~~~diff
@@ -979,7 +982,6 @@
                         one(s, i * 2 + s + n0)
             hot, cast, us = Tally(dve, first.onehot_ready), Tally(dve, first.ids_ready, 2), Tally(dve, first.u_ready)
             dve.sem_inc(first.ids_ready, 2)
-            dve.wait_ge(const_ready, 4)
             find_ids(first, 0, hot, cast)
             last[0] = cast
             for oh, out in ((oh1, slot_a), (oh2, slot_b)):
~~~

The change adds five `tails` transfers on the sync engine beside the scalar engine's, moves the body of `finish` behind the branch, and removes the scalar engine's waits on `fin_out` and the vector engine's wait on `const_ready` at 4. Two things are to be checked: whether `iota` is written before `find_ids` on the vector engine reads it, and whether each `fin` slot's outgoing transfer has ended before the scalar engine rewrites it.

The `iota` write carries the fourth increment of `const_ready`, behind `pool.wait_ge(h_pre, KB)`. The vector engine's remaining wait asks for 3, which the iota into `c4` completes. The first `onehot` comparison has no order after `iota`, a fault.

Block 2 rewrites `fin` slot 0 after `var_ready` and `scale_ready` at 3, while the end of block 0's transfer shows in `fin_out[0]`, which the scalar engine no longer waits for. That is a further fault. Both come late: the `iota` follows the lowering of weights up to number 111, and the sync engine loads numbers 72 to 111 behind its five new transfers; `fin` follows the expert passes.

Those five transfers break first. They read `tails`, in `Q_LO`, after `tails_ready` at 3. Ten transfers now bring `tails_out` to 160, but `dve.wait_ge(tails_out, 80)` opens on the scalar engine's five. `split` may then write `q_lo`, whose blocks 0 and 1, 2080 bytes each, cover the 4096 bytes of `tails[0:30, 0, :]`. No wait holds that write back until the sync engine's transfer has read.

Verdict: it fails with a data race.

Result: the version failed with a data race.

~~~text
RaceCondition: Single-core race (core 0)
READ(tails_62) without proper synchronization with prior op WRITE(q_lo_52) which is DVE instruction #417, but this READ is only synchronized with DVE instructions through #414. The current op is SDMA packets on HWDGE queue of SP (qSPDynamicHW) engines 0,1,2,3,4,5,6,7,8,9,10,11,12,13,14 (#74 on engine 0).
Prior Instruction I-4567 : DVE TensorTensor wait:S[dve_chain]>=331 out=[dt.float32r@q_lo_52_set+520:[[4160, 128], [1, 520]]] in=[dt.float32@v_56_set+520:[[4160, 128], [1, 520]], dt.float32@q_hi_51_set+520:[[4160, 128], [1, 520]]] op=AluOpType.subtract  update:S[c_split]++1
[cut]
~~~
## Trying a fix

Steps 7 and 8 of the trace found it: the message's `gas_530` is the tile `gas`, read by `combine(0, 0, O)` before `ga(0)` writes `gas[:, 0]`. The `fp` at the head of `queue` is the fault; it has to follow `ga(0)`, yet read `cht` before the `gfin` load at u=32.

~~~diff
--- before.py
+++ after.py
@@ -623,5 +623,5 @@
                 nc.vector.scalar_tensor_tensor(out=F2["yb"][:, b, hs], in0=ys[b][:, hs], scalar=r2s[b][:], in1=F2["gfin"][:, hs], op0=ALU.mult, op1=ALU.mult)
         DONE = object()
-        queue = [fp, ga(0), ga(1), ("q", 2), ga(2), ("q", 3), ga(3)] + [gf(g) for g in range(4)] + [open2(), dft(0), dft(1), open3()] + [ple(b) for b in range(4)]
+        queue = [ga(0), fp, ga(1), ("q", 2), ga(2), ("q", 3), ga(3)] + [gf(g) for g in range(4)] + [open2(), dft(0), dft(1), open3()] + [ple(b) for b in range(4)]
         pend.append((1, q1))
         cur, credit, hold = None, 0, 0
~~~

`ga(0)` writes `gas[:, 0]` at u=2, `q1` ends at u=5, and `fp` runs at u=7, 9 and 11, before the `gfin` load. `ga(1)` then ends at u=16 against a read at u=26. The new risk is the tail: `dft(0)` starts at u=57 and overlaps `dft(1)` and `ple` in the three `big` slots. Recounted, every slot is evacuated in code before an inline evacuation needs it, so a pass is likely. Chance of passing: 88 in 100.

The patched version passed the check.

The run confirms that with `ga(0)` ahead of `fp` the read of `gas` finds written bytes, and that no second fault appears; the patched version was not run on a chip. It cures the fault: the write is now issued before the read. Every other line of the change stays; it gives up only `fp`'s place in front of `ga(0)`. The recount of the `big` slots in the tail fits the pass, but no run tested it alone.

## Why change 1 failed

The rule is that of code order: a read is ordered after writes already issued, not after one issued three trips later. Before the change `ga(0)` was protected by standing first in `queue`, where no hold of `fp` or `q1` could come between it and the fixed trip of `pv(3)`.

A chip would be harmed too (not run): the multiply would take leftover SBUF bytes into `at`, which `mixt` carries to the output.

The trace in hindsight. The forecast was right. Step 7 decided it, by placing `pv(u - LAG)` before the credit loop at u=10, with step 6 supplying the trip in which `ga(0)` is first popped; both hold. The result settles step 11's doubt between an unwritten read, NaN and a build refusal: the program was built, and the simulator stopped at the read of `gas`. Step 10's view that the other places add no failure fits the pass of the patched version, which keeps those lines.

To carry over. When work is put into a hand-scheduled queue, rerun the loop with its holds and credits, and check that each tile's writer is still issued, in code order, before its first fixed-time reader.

=-=-=

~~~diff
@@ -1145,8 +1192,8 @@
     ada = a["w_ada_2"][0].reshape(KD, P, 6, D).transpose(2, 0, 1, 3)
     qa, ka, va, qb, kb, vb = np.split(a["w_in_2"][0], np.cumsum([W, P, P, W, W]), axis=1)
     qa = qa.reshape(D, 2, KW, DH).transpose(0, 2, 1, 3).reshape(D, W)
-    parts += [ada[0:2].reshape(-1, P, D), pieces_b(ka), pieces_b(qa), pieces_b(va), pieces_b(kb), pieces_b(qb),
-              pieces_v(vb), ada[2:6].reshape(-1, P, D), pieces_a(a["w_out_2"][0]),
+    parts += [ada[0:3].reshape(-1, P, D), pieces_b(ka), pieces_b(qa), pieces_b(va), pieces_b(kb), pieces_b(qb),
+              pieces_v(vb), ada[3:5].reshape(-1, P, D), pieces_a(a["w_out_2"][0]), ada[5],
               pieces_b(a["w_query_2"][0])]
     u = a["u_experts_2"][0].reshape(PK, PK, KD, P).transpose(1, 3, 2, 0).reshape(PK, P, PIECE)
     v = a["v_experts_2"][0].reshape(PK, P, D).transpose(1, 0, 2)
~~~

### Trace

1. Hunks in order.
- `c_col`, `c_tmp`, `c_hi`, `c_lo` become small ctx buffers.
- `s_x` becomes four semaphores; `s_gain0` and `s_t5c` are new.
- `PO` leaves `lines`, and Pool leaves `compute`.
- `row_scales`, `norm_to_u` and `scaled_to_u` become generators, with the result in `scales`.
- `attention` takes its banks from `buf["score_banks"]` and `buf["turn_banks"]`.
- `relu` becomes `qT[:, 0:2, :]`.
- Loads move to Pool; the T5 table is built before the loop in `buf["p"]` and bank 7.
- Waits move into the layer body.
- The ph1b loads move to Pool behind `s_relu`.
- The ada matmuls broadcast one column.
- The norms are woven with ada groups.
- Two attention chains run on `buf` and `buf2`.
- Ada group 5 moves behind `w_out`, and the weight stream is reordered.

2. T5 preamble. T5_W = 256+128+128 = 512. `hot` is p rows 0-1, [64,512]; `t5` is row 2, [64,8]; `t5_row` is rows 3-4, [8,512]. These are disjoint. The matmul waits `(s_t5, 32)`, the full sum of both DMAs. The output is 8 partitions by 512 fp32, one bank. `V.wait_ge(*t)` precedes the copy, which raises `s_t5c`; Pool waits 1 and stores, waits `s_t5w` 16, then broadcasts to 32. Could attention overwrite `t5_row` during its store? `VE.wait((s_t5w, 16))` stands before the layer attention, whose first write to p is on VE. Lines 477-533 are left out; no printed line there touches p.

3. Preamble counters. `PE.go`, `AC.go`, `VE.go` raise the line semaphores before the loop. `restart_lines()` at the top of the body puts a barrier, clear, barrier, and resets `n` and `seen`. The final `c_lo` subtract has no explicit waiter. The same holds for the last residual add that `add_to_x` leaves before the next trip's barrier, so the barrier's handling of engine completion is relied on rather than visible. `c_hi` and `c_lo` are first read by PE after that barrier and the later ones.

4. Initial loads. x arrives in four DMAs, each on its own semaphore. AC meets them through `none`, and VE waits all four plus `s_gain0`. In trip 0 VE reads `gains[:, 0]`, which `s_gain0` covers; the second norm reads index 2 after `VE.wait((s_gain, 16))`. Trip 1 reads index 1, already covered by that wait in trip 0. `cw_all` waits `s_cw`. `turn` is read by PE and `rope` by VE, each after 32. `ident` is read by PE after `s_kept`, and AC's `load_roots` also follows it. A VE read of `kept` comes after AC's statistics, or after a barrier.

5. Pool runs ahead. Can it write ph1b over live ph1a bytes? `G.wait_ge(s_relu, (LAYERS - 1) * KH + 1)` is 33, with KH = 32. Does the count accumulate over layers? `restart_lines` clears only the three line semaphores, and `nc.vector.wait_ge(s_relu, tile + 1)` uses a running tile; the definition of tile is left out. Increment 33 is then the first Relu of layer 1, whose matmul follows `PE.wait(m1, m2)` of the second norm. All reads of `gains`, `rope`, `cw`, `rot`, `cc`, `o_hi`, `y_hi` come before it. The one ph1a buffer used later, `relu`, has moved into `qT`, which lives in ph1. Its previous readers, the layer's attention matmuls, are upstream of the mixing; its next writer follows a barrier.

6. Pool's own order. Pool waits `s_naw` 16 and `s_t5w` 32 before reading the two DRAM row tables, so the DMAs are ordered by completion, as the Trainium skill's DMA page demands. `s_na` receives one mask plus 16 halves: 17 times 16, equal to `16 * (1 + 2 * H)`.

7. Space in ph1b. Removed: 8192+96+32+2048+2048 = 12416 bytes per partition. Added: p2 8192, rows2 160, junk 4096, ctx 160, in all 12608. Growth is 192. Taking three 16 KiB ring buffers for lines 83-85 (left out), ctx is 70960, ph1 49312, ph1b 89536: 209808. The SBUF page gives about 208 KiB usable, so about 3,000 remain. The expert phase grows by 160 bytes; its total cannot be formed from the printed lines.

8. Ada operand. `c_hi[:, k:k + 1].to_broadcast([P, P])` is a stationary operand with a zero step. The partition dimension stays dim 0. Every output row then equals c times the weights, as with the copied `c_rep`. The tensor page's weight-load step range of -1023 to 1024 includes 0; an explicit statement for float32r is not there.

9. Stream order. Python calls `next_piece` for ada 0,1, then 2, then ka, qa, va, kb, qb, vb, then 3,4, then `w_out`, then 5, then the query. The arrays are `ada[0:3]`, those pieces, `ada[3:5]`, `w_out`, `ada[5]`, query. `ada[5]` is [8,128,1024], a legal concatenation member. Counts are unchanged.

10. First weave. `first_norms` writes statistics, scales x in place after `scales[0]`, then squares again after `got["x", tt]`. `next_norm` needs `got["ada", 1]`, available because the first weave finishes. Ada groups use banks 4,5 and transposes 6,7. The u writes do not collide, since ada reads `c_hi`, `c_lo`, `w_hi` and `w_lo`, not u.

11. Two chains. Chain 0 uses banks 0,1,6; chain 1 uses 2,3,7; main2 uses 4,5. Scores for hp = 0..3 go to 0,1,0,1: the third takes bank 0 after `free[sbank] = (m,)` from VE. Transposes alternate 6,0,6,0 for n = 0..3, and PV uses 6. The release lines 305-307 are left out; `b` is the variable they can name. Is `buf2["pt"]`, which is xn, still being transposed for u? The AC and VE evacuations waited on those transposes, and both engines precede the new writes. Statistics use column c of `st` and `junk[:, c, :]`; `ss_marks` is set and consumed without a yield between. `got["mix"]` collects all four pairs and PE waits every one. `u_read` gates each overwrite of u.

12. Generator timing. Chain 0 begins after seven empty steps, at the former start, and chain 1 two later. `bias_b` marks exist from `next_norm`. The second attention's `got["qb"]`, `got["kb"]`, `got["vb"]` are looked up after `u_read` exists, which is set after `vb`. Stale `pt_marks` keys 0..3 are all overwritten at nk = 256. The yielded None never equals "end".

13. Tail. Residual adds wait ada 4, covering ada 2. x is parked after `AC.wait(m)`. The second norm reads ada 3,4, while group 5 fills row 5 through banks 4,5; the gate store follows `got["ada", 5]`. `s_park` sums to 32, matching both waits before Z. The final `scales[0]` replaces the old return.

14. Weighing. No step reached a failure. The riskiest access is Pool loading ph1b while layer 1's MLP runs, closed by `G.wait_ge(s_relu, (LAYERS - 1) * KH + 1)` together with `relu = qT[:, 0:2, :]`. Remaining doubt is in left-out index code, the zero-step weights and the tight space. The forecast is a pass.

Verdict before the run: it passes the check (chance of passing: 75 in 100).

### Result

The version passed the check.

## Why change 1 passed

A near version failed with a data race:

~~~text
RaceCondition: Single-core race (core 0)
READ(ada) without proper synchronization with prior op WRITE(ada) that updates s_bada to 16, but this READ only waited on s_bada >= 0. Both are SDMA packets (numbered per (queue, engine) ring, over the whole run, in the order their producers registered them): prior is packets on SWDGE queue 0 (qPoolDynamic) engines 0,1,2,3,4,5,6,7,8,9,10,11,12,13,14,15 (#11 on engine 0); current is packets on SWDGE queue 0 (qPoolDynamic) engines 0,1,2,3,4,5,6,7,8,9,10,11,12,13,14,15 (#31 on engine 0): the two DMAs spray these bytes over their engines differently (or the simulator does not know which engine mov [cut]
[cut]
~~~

=-=-=

* _TASK TO COMPLETE_
Go through the listing and copy each line that includes the string "groups".

* _ANSWER TO THE EXERCISE_
- The norms are woven with ada groups.
10. First weave. `first_norms` writes statistics, scales x in place after `scales[0]`, then squares again after `got["x", tt]`. `next_norm` needs `got["ada", 1]`, available because the first weave finishes. Ada groups use banks 4,5 and transposes 6,7. The u writes do not collide, since ada reads `c_hi`, `c_lo`, `w_hi` and `w_lo`, not u.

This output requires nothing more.